Problem requirements: Of the material below, only the lines from the line containing "routing = out_and_route()" down to the line containing "if 4 * g + j" belong in the answer, written out exactly.

Source material:
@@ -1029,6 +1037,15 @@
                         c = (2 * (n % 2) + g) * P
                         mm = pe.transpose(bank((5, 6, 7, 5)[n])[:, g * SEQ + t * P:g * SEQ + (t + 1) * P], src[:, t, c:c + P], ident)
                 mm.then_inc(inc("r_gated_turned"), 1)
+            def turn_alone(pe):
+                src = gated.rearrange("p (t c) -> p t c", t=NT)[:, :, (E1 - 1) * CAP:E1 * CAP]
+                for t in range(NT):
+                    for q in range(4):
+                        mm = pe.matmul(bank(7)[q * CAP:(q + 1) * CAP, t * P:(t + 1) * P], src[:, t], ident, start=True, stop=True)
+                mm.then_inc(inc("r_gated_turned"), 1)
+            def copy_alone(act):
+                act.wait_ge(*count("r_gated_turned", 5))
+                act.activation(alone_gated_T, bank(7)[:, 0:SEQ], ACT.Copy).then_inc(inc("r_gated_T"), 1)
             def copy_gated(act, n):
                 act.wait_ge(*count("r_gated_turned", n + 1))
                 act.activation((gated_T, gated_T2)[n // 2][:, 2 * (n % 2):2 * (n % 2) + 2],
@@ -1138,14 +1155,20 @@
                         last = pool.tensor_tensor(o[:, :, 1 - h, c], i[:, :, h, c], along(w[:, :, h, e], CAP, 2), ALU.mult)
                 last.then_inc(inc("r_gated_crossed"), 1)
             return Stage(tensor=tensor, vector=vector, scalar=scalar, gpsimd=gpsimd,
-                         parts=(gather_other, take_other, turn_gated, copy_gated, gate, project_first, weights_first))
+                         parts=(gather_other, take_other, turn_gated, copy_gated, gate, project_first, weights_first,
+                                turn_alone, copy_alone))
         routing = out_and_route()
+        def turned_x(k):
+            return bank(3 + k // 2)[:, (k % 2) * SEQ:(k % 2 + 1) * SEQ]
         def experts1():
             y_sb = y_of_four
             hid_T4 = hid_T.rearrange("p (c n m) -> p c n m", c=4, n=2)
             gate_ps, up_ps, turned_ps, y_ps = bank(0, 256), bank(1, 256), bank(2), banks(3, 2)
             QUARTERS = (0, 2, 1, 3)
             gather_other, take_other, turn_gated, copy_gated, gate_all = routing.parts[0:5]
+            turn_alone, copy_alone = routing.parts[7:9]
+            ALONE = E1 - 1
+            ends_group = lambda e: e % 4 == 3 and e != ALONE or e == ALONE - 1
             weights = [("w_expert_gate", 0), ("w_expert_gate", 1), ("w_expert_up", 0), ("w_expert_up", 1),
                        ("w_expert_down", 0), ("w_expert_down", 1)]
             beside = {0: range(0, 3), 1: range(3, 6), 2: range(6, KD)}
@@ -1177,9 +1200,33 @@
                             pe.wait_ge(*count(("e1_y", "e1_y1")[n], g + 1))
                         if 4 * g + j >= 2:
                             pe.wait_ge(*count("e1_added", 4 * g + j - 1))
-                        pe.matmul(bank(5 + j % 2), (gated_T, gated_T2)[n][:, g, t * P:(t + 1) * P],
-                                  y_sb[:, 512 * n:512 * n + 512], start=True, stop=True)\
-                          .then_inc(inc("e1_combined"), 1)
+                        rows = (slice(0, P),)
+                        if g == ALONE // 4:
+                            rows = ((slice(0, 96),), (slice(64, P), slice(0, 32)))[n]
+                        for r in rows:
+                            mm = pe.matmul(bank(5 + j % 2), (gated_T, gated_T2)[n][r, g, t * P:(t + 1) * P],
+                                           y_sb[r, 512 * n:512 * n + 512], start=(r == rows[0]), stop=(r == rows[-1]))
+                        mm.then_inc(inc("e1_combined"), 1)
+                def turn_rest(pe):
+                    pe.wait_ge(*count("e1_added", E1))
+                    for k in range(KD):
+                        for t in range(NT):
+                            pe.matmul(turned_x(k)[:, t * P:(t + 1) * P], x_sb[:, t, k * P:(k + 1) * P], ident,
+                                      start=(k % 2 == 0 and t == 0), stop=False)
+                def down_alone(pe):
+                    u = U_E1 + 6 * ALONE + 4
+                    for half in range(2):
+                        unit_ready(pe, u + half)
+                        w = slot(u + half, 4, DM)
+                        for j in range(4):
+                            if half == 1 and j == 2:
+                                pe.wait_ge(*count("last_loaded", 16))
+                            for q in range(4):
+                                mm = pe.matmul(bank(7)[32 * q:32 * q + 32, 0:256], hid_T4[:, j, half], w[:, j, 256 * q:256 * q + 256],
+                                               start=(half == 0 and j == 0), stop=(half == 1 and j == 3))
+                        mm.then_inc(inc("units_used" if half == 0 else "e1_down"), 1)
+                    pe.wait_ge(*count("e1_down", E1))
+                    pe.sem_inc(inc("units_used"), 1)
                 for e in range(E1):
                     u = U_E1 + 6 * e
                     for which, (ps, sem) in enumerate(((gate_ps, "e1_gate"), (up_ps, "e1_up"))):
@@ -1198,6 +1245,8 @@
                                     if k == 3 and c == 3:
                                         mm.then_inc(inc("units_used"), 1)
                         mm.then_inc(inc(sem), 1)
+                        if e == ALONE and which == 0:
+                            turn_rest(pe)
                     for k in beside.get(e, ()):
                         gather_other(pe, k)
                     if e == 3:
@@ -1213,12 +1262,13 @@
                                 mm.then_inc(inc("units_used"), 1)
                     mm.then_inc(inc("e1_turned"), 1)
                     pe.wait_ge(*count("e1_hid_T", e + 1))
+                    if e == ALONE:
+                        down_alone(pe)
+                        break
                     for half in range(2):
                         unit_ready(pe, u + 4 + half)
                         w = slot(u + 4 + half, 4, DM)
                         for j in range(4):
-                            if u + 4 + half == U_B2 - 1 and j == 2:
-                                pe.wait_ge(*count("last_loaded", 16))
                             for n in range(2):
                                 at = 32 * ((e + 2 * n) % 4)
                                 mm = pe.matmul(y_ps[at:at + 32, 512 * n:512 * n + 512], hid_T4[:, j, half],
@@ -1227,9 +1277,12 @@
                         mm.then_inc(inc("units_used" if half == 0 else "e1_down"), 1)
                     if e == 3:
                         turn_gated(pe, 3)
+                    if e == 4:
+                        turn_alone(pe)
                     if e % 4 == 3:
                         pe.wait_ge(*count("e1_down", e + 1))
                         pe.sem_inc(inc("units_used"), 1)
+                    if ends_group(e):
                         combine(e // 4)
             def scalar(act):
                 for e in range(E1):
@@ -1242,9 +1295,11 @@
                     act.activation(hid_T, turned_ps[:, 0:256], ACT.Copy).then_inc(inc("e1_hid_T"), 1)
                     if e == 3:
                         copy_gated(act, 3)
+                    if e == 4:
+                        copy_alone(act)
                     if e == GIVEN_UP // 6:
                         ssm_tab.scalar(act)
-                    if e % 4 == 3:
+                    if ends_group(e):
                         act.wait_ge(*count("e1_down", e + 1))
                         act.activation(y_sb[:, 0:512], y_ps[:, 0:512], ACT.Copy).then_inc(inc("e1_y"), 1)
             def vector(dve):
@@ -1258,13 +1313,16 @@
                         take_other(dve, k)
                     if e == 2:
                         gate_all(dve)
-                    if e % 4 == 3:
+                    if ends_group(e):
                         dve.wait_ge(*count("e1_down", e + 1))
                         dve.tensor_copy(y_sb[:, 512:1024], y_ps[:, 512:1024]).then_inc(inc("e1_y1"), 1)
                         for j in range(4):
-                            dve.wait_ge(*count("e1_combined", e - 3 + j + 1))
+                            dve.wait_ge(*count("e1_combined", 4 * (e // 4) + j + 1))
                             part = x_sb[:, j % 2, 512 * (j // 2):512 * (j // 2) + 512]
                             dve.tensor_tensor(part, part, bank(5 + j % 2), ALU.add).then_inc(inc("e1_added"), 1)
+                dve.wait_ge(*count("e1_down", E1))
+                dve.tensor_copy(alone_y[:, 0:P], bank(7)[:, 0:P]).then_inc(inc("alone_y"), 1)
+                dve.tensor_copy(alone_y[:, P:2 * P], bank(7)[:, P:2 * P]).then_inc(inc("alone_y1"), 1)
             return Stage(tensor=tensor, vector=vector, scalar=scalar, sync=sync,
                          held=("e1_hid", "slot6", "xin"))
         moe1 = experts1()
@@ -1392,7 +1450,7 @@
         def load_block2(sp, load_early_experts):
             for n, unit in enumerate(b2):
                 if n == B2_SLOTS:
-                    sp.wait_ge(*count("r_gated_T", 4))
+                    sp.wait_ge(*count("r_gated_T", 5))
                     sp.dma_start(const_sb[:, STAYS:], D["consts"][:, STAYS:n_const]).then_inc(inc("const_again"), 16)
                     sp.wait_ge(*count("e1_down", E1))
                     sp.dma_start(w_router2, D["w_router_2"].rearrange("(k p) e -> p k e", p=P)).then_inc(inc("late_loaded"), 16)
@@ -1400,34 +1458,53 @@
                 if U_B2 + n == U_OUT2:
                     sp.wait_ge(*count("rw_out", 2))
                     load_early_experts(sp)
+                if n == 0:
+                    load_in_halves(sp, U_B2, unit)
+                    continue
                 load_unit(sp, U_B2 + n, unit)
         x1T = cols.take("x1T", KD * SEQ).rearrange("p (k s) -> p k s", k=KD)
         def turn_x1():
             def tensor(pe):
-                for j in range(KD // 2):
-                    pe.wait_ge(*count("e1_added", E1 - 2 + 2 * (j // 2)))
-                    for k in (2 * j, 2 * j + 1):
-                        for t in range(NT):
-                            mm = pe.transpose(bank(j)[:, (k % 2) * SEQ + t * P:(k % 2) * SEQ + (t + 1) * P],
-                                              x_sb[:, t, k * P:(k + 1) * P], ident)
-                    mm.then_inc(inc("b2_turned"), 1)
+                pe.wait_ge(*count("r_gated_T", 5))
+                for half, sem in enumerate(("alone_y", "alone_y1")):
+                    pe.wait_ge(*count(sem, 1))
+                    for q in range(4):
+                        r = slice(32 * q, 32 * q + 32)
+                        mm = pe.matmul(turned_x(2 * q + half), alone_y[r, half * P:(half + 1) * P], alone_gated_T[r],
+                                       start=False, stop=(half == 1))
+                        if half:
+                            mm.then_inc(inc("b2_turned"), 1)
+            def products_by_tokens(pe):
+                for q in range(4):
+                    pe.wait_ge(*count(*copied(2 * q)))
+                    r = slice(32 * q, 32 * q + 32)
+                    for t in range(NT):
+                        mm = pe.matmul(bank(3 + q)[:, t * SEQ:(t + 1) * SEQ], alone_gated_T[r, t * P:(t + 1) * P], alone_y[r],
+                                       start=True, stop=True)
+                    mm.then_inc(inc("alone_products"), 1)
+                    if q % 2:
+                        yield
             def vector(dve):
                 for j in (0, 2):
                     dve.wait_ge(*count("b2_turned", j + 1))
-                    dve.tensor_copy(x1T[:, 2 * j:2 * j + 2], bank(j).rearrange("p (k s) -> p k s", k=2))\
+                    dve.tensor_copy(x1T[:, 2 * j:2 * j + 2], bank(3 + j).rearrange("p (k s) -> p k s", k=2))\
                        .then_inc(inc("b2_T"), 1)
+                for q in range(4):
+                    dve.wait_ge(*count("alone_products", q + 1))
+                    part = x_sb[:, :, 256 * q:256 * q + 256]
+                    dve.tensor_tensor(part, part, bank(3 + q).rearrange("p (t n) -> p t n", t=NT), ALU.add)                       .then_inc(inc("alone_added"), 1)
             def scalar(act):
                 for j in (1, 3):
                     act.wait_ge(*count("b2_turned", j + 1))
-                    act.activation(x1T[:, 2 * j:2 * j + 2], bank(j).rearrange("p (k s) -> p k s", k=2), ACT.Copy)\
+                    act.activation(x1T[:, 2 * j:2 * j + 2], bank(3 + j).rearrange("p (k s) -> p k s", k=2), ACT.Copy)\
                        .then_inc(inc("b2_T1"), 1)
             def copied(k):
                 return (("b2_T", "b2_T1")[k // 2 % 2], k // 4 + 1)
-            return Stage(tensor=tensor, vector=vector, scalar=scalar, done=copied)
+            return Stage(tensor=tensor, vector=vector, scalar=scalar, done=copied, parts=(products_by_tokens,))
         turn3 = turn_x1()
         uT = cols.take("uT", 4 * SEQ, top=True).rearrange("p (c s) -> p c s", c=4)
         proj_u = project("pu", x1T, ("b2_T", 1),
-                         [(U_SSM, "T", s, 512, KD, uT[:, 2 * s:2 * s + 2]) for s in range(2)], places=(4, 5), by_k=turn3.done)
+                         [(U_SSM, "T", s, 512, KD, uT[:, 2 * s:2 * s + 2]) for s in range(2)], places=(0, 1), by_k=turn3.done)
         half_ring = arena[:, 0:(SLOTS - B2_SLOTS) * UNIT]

Solution:
         routing = out_and_route()
+        def turned_x(k):
+            return bank(3 + k // 2)[:, (k % 2) * SEQ:(k % 2 + 1) * SEQ]
         def experts1():
             y_sb = y_of_four
             hid_T4 = hid_T.rearrange("p (c n m) -> p c n m", c=4, n=2)
             gate_ps, up_ps, turned_ps, y_ps = bank(0, 256), bank(1, 256), bank(2), banks(3, 2)
             QUARTERS = (0, 2, 1, 3)
             gather_other, take_other, turn_gated, copy_gated, gate_all = routing.parts[0:5]
+            turn_alone, copy_alone = routing.parts[7:9]
+            ALONE = E1 - 1
+            ends_group = lambda e: e % 4 == 3 and e != ALONE or e == ALONE - 1
             weights = [("w_expert_gate", 0), ("w_expert_gate", 1), ("w_expert_up", 0), ("w_expert_up", 1),
                        ("w_expert_down", 0), ("w_expert_down", 1)]
             beside = {0: range(0, 3), 1: range(3, 6), 2: range(6, KD)}
@@ -1177,9 +1200,33 @@
                             pe.wait_ge(*count(("e1_y", "e1_y1")[n], g + 1))
                         if 4 * g + j >= 2:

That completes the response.